*** Block opens ***

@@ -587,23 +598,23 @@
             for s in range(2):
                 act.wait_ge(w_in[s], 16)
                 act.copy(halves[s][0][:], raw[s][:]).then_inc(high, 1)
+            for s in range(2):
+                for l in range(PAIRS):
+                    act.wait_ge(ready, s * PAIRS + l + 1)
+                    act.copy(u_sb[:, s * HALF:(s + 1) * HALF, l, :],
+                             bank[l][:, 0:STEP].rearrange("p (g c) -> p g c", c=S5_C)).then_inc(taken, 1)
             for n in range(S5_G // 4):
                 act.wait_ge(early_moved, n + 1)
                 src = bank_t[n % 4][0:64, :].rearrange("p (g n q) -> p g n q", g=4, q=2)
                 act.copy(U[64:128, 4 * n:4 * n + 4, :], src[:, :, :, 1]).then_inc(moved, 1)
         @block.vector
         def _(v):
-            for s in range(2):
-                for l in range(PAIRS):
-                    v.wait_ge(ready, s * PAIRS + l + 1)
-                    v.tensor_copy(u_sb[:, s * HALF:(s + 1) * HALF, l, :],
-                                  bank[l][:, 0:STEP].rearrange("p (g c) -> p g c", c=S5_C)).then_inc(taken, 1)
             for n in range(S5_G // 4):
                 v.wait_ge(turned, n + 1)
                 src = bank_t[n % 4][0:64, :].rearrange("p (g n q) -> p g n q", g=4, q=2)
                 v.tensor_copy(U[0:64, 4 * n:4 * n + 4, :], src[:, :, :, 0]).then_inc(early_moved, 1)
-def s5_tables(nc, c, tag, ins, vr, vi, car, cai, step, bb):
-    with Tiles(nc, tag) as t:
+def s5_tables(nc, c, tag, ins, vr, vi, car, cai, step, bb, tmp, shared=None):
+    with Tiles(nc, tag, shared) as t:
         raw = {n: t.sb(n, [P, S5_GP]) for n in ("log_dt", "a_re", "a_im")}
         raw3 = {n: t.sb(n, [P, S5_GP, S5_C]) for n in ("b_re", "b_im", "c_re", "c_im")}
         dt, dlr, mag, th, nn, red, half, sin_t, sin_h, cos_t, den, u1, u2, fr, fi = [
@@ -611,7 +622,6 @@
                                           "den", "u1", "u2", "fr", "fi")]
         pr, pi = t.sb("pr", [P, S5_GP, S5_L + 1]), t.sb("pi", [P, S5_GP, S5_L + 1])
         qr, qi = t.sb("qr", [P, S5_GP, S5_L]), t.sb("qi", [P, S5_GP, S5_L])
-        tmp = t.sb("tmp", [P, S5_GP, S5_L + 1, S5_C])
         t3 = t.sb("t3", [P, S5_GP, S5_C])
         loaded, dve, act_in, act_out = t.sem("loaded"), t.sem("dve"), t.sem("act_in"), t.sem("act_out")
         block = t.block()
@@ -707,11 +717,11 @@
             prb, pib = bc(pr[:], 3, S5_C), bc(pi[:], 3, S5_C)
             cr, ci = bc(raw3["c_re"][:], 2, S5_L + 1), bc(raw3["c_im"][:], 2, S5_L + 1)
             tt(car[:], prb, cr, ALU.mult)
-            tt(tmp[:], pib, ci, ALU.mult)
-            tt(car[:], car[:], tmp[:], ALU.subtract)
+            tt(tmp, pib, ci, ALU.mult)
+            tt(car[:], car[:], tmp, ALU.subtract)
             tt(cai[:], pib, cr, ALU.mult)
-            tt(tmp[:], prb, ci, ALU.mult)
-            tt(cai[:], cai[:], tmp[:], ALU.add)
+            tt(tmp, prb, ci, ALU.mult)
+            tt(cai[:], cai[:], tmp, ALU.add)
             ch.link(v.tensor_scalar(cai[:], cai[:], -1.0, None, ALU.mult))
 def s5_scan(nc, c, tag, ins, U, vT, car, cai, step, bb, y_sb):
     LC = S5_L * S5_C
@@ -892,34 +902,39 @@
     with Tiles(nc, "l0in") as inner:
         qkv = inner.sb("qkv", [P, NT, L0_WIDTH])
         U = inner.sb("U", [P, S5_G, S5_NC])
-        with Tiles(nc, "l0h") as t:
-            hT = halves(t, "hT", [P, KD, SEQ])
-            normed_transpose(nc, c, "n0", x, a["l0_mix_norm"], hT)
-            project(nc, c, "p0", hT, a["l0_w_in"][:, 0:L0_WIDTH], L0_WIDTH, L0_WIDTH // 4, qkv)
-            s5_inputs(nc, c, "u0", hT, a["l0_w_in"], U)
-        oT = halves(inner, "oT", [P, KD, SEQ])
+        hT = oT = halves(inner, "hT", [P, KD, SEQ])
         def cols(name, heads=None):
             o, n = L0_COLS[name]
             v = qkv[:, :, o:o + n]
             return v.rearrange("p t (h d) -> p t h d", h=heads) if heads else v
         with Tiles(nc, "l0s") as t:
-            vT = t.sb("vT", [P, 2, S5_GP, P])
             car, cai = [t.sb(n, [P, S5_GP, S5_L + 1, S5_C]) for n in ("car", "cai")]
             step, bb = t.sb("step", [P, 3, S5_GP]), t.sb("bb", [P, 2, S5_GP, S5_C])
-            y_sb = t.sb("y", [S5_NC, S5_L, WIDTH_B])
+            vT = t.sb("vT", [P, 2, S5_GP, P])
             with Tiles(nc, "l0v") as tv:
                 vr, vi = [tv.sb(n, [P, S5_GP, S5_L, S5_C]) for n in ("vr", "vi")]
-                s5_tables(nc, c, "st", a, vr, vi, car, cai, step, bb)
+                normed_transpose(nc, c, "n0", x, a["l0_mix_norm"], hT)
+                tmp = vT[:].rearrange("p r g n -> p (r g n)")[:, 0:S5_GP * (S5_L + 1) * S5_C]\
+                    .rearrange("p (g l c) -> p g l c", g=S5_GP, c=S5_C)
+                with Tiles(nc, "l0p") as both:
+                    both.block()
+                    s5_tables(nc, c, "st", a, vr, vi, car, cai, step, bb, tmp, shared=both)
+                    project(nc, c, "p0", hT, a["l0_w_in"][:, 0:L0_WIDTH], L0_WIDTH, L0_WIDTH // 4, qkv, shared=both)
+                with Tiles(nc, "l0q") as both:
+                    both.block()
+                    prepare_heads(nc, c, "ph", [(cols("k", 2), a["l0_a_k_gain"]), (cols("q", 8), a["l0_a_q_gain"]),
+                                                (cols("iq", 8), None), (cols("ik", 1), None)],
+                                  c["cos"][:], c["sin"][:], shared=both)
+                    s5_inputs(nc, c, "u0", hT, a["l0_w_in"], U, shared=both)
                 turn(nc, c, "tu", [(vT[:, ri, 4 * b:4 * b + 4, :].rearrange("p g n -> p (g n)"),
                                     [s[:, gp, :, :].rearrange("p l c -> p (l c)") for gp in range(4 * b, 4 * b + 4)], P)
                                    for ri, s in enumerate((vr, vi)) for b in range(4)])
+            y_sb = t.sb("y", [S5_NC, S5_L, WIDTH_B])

*** Block closes ***

With "name" as the string to look for, count the matching lines above and give the number by itself.

▶ **SOLUTION BELOW**
2